**Exercise goal:** For the data below, give the number of lines containing "three" and nothing more.

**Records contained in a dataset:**
· · · · · · ·

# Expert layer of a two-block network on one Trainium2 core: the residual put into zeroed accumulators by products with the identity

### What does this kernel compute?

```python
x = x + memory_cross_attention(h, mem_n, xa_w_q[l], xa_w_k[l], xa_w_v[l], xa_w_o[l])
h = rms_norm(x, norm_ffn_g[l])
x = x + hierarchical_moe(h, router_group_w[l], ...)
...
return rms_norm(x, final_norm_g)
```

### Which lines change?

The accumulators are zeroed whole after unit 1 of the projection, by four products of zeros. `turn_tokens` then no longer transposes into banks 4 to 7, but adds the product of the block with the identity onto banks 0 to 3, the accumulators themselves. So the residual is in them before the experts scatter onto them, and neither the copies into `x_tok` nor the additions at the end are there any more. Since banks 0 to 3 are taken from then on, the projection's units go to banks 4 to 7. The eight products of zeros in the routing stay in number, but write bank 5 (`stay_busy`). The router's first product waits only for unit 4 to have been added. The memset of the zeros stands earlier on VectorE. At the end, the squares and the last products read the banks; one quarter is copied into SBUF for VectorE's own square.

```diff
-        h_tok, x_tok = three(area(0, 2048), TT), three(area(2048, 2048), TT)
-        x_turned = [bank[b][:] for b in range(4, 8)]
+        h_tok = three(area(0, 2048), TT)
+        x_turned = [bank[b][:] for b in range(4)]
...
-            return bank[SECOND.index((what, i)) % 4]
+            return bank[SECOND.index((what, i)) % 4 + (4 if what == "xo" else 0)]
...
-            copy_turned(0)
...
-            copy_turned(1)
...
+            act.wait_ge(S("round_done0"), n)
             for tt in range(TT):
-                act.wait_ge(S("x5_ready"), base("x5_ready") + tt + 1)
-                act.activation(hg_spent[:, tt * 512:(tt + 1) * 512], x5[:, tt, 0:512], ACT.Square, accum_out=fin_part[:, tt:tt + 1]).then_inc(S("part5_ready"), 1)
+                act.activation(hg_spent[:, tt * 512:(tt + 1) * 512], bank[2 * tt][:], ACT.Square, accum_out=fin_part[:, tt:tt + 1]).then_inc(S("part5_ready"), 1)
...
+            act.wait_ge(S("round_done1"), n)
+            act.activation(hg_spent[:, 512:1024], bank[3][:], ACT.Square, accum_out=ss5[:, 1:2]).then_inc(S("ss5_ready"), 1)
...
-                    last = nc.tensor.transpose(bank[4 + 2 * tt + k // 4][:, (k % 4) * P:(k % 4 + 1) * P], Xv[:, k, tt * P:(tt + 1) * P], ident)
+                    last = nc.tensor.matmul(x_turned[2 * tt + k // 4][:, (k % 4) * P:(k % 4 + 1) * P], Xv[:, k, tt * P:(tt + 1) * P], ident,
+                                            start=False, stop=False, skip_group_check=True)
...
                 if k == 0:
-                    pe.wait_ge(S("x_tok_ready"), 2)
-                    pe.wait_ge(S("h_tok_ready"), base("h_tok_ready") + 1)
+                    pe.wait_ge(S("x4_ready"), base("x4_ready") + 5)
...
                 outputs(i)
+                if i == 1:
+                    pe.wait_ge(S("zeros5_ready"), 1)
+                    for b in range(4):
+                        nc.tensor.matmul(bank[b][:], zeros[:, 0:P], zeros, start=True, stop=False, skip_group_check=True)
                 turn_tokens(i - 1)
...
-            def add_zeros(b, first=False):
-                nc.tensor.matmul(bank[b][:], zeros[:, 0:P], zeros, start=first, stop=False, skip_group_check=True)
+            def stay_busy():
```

· · · · · · ·

**Result for this exercise:** 2